→ Exercise:
Give again, word for word, every line in the entries below from the line with "i = np.arange(128)" up to and including the line with "inv = np.power(500000.0, -np.arange(0, 16, 2, dtype=np.float64)", and no other line.

[Opening Excerpted records section]

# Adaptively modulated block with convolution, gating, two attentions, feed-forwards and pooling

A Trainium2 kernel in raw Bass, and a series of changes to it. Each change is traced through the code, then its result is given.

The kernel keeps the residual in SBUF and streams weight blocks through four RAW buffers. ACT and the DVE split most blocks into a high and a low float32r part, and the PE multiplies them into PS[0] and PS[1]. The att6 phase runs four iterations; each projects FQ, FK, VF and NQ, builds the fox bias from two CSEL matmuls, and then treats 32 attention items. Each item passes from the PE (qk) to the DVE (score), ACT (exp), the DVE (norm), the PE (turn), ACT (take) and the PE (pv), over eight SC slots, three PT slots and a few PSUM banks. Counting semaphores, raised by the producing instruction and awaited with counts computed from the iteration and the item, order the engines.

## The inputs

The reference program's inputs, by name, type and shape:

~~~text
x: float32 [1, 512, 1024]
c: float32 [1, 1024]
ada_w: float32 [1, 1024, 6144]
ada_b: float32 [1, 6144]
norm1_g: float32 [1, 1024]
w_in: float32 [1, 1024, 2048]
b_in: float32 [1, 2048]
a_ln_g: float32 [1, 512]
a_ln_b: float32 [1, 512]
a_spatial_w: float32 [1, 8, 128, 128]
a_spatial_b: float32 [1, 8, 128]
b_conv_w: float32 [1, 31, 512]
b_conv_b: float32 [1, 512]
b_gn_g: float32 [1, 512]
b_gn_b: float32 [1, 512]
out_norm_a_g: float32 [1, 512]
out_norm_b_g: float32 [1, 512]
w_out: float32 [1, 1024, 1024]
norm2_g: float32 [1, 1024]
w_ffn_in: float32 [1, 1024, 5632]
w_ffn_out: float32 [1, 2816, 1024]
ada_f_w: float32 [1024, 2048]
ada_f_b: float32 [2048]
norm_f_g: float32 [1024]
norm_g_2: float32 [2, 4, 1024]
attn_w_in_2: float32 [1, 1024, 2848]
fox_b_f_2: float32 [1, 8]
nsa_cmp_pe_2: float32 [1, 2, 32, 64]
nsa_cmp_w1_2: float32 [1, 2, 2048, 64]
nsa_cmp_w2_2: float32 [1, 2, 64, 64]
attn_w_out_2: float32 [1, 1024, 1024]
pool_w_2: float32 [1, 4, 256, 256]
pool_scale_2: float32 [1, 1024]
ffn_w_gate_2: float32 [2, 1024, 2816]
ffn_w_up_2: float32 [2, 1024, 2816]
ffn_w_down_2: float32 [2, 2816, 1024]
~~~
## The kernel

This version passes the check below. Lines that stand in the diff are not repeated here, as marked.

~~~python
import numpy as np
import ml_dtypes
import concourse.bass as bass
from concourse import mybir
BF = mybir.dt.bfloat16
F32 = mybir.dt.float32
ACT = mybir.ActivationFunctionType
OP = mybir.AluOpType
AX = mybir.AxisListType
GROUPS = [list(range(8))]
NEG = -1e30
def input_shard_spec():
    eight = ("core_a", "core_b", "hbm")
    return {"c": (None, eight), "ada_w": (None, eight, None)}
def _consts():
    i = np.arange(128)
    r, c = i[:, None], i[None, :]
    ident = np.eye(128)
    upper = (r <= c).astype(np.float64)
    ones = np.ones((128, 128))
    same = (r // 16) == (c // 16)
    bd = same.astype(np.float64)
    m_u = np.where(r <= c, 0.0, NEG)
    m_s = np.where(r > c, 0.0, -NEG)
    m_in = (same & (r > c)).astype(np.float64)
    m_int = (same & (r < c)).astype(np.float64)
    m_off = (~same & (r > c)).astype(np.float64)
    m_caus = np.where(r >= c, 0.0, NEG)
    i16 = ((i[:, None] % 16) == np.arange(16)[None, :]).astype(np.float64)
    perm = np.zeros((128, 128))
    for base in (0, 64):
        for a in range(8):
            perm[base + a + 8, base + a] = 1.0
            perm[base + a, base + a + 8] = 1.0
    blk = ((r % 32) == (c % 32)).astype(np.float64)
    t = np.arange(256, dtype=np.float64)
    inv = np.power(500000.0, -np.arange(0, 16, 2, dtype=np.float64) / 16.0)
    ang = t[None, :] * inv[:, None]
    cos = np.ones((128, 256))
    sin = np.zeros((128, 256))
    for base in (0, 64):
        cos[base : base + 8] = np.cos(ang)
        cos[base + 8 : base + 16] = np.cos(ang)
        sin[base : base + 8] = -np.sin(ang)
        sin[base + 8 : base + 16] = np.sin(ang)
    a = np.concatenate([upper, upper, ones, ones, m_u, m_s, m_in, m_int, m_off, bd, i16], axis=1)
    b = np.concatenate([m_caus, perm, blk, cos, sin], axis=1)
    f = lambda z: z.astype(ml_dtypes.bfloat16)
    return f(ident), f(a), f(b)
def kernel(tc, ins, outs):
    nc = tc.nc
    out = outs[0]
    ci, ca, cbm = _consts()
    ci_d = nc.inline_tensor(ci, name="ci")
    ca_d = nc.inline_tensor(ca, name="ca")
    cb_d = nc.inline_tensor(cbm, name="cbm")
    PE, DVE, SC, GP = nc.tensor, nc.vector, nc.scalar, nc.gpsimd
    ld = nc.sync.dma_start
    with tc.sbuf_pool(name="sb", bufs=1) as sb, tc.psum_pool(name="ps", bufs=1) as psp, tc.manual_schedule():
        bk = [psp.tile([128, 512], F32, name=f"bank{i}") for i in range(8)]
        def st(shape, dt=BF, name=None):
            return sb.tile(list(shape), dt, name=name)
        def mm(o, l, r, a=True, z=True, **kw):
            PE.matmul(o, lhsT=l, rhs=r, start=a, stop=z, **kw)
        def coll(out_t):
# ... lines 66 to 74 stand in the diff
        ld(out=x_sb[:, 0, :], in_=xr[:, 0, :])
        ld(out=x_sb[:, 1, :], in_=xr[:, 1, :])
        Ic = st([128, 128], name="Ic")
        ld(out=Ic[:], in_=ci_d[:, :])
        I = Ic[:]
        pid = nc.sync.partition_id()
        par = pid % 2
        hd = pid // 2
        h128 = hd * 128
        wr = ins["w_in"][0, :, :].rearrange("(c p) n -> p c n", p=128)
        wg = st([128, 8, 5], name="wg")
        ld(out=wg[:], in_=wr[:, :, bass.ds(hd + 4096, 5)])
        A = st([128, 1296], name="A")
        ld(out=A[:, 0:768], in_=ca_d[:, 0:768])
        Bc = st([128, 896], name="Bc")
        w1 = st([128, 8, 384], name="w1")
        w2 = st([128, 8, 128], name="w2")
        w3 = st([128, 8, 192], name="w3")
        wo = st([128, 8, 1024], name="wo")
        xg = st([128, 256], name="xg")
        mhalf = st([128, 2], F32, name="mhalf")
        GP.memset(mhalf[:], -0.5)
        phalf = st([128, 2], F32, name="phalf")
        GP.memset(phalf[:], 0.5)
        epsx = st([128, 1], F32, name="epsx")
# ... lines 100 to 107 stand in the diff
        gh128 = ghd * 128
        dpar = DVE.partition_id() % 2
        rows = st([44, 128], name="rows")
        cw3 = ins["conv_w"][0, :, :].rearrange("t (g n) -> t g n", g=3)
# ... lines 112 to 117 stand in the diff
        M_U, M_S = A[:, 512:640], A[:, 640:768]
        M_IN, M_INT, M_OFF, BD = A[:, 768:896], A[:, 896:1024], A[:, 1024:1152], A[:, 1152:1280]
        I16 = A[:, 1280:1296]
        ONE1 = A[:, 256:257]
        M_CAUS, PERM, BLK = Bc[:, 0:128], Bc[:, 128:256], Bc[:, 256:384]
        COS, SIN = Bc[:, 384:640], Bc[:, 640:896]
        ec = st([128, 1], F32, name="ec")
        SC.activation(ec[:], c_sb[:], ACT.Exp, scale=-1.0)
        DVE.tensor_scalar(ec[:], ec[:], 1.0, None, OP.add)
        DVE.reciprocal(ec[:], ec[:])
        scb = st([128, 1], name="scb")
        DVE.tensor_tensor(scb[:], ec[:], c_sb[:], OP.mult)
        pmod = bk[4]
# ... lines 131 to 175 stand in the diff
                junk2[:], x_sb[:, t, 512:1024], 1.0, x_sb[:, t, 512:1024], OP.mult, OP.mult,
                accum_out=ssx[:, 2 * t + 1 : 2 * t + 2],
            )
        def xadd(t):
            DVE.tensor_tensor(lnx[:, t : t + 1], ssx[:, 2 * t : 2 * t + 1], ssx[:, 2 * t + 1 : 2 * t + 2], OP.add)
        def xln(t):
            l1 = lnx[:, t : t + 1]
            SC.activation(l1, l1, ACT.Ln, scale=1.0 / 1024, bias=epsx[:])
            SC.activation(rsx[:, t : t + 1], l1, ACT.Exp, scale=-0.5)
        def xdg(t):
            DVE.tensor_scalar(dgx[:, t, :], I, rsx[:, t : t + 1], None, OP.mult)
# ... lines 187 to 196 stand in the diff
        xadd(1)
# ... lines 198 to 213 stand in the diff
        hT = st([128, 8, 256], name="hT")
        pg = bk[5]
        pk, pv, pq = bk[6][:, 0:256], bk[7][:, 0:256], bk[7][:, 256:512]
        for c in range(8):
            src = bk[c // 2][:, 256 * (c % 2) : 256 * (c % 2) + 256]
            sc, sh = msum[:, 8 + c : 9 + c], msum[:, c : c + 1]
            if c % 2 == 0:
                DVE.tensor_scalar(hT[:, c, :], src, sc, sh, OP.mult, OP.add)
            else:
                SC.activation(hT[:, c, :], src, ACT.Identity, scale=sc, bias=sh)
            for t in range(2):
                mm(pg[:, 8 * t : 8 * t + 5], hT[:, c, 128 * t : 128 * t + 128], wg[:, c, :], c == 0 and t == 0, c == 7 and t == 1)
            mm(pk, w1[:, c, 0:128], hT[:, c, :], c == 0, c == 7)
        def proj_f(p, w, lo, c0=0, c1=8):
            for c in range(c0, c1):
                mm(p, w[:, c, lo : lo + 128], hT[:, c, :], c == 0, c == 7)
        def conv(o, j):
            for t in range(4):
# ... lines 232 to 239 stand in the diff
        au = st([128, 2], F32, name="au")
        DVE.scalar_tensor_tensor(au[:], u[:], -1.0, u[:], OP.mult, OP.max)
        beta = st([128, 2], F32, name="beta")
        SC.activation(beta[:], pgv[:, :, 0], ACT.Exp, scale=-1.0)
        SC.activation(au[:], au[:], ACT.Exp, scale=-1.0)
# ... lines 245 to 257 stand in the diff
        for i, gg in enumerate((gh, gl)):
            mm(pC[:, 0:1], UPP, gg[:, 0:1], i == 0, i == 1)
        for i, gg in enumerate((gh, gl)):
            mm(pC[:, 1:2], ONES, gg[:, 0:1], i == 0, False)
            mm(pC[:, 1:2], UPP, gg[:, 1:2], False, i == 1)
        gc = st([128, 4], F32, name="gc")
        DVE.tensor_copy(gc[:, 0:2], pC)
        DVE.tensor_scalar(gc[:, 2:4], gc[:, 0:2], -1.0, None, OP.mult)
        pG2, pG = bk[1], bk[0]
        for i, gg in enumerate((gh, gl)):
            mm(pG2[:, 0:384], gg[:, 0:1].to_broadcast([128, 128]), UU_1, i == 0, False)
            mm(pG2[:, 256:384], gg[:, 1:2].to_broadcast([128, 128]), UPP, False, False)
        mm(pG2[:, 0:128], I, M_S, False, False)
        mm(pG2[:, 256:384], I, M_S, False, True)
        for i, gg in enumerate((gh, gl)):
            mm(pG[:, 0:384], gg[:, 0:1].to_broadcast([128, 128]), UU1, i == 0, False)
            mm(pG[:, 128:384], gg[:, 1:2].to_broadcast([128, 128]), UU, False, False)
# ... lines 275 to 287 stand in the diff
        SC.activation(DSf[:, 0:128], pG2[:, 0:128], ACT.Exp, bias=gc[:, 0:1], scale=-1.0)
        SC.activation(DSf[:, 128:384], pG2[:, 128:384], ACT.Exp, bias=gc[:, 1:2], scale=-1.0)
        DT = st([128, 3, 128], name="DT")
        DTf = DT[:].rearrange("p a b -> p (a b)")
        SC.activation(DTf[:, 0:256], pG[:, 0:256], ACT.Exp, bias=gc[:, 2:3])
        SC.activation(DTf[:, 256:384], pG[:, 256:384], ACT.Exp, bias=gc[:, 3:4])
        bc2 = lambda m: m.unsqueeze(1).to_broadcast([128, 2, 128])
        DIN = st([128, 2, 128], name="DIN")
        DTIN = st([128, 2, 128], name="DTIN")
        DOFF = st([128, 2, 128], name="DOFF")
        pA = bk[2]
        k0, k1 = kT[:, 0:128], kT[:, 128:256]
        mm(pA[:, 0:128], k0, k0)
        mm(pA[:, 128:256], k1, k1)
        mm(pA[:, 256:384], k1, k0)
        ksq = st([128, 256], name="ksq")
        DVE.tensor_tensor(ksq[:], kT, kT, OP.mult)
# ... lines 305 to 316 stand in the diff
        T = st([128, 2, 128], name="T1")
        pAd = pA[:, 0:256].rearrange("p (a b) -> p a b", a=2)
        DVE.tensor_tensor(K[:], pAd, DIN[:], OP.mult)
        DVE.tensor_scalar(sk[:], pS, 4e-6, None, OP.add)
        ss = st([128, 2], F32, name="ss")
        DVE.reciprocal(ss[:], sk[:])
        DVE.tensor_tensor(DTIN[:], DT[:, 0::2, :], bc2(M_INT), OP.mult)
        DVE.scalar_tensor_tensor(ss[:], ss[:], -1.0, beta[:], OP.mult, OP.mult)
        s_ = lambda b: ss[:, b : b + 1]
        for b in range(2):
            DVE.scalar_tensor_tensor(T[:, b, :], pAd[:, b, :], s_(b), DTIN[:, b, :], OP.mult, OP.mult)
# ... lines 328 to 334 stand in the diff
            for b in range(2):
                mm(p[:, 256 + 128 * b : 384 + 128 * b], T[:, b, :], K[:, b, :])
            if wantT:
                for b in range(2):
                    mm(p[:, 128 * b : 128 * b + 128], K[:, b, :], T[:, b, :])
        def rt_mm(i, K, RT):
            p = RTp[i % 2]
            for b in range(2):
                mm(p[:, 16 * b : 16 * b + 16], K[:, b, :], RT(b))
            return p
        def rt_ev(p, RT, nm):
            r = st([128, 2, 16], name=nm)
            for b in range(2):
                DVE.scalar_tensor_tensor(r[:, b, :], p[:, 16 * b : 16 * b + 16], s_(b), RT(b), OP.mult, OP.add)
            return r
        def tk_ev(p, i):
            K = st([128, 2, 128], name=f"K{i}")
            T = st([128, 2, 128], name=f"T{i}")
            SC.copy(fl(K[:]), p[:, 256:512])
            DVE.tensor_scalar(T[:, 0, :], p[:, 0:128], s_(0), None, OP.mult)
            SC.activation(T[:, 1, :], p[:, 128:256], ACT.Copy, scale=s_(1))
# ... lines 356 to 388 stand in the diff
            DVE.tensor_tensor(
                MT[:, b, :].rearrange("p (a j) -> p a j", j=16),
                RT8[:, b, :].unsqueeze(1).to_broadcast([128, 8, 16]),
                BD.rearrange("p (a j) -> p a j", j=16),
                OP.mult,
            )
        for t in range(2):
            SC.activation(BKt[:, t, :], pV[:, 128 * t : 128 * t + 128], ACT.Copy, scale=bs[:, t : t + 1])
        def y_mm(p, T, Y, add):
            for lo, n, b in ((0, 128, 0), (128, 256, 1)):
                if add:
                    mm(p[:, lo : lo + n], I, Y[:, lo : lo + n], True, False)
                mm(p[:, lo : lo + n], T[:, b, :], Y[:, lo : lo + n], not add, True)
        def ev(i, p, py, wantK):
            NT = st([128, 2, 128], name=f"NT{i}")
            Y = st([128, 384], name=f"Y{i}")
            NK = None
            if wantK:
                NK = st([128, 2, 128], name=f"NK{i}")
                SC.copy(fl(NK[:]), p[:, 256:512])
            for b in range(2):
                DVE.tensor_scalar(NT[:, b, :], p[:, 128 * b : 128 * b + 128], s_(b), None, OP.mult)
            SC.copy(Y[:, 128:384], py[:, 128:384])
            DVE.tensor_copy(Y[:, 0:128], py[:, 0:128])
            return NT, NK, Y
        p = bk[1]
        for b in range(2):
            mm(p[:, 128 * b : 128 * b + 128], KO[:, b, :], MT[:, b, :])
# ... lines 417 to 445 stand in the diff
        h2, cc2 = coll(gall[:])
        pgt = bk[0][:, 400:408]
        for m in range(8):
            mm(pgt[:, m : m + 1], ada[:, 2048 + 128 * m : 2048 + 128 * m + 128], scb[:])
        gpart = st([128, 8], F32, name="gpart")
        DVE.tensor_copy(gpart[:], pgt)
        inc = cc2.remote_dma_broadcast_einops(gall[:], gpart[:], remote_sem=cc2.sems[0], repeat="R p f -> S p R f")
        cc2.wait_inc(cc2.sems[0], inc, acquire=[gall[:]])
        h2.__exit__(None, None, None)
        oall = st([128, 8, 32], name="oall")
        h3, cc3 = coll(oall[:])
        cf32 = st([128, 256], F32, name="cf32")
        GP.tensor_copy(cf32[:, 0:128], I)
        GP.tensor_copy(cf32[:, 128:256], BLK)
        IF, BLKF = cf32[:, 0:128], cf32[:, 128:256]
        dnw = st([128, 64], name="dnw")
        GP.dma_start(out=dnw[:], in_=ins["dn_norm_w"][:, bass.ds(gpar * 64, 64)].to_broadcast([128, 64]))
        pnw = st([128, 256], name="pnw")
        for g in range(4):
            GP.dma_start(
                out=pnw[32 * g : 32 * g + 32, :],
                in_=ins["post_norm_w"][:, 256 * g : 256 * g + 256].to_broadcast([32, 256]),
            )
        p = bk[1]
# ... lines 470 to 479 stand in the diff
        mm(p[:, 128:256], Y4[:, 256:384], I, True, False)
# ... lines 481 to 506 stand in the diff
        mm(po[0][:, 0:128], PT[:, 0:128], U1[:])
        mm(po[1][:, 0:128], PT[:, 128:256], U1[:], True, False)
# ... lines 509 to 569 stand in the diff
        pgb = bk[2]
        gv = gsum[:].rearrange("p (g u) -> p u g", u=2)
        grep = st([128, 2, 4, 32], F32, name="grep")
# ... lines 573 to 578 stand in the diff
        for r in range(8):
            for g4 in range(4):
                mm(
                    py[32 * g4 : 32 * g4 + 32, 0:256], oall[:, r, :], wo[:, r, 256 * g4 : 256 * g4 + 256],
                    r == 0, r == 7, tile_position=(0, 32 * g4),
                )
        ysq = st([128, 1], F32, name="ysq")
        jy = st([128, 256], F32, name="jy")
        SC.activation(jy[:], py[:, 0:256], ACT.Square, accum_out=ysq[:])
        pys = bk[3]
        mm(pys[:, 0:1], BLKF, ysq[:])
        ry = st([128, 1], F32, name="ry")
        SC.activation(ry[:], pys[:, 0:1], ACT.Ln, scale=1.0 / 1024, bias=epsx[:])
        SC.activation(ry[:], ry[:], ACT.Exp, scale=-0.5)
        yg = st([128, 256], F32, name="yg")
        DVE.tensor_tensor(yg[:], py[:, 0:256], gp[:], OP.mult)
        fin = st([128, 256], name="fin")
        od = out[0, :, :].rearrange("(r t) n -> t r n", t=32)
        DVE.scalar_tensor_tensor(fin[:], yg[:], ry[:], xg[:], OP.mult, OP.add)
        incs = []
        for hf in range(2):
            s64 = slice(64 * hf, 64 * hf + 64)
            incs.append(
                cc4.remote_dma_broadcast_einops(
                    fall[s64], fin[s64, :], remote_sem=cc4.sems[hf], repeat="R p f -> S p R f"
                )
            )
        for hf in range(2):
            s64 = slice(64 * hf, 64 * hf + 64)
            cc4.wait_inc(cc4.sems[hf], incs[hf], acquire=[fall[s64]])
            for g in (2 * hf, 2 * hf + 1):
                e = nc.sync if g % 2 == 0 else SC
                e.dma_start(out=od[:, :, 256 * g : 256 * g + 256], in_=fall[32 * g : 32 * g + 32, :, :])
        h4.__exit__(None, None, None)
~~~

[Closing Excerpted records section]

→ Written response:
    i = np.arange(128)
    r, c = i[:, None], i[None, :]
    ident = np.eye(128)
    upper = (r <= c).astype(np.float64)
    ones = np.ones((128, 128))
    same = (r // 16) == (c // 16)
    bd = same.astype(np.float64)
    m_u = np.where(r <= c, 0.0, NEG)
    m_s = np.where(r > c, 0.0, -NEG)
    m_in = (same & (r > c)).astype(np.float64)
    m_int = (same & (r < c)).astype(np.float64)
    m_off = (~same & (r > c)).astype(np.float64)
    m_caus = np.where(r >= c, 0.0, NEG)
    i16 = ((i[:, None] % 16) == np.arange(16)[None, :]).astype(np.float64)
    perm = np.zeros((128, 128))
    for base in (0, 64):
        for a in range(8):
            perm[base + a + 8, base + a] = 1.0
            perm[base + a, base + a + 8] = 1.0
    blk = ((r % 32) == (c % 32)).astype(np.float64)
    t = np.arange(256, dtype=np.float64)
    inv = np.power(500000.0, -np.arange(0, 16, 2, dtype=np.float64) / 16.0)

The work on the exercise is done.